→ THE PROBLEM: Copy nothing from the entries below except the lines from the one containing "x7, x8, then" through the one containing "10. PSUM slots.", and copy those exactly.
===
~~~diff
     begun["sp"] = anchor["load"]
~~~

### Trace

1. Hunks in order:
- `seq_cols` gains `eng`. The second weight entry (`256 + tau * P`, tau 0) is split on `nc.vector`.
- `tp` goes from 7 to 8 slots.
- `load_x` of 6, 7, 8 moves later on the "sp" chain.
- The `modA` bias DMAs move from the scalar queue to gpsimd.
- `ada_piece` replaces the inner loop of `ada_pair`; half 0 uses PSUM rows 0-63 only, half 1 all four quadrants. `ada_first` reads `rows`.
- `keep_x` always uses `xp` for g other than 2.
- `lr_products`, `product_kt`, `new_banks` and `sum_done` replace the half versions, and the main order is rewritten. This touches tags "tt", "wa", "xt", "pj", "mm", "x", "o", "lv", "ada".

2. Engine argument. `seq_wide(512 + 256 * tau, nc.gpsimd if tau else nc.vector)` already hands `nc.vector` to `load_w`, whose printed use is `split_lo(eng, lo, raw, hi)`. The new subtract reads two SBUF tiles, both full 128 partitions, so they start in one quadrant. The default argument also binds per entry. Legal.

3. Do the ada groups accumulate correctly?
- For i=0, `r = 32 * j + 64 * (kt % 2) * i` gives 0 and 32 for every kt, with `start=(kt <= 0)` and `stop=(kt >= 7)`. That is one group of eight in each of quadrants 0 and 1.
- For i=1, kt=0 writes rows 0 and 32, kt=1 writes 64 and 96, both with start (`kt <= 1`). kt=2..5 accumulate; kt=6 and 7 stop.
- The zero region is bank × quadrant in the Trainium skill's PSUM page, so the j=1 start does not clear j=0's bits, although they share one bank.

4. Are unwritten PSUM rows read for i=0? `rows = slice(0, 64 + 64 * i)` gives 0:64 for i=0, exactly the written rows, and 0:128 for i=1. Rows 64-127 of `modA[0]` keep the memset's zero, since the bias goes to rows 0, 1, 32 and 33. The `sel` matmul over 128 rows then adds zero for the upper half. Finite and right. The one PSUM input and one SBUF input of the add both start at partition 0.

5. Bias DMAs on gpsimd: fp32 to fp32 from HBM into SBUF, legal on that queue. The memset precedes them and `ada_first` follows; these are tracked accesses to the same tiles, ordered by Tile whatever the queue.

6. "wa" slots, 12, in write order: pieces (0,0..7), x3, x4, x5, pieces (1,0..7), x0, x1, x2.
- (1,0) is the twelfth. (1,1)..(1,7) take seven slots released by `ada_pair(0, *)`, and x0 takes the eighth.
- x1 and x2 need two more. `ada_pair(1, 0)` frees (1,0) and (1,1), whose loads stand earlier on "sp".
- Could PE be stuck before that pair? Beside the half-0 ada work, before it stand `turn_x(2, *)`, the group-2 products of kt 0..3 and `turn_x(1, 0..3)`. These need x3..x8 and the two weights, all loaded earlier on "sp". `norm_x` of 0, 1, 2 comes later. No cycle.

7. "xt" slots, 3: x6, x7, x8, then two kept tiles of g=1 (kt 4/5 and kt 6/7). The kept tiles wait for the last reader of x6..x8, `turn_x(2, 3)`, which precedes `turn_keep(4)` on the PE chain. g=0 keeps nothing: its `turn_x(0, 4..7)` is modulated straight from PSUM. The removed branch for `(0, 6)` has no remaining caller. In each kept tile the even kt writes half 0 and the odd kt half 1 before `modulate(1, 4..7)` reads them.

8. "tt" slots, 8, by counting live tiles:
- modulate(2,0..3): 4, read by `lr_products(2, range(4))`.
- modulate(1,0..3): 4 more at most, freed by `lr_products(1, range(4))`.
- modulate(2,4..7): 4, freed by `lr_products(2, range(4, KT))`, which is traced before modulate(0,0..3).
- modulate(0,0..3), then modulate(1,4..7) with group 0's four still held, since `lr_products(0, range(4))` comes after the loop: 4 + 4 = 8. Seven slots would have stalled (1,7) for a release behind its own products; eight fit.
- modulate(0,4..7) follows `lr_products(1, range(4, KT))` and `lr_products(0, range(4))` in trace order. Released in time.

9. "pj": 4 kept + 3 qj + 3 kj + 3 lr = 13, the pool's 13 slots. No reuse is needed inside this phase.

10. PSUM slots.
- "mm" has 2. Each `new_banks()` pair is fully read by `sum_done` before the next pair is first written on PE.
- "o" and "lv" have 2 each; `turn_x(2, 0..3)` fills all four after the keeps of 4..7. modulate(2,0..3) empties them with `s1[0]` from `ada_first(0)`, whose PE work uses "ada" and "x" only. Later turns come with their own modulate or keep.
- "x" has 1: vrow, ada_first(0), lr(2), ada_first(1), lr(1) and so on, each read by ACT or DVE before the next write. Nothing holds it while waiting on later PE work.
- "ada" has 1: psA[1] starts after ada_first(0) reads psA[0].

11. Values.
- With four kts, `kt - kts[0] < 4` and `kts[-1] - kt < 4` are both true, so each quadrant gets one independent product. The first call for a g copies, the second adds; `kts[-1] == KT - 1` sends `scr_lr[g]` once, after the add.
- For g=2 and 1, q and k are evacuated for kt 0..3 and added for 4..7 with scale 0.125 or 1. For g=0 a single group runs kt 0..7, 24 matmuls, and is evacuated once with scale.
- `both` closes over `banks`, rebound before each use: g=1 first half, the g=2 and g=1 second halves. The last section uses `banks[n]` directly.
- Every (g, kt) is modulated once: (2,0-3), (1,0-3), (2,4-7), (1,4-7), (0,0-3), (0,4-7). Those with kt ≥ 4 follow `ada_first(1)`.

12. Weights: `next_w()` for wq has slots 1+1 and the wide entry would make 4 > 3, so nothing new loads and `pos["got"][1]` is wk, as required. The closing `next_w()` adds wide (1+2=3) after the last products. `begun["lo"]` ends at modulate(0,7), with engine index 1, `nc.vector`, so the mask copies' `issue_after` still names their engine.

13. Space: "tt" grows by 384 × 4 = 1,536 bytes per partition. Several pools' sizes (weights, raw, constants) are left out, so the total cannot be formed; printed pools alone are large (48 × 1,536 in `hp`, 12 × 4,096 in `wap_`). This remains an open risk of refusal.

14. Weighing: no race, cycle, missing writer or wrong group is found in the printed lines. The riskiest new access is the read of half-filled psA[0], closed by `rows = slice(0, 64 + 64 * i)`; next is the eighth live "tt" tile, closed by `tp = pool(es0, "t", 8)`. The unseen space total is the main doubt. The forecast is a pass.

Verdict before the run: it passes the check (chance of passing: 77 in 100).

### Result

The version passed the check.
===
→ RESPONSE BOX:
7. "xt" slots, 3: x6, x7, x8, then two kept tiles of g=1 (kt 4/5 and kt 6/7). The kept tiles wait for the last reader of x6..x8, `turn_x(2, 3)`, which precedes `turn_keep(4)` on the PE chain. g=0 keeps nothing: its `turn_x(0, 4..7)` is modulated straight from PSUM. The removed branch for `(0, 6)` has no remaining caller. In each kept tile the even kt writes half 0 and the odd kt half 1 before `modulate(1, 4..7)` reads them.

8. "tt" slots, 8, by counting live tiles:
- modulate(2,0..3): 4, read by `lr_products(2, range(4))`.
- modulate(1,0..3): 4 more at most, freed by `lr_products(1, range(4))`.
- modulate(2,4..7): 4, freed by `lr_products(2, range(4, KT))`, which is traced before modulate(0,0..3).
- modulate(0,0..3), then modulate(1,4..7) with group 0's four still held, since `lr_products(0, range(4))` comes after the loop: 4 + 4 = 8. Seven slots would have stalled (1,7) for a release behind its own products; eight fit.
- modulate(0,4..7) follows `lr_products(1, range(4, KT))` and `lr_products(0, range(4))` in trace order. Released in time.

9. "pj": 4 kept + 3 qj + 3 kj + 3 lr = 13, the pool's 13 slots. No reuse is needed inside this phase.

10. PSUM slots.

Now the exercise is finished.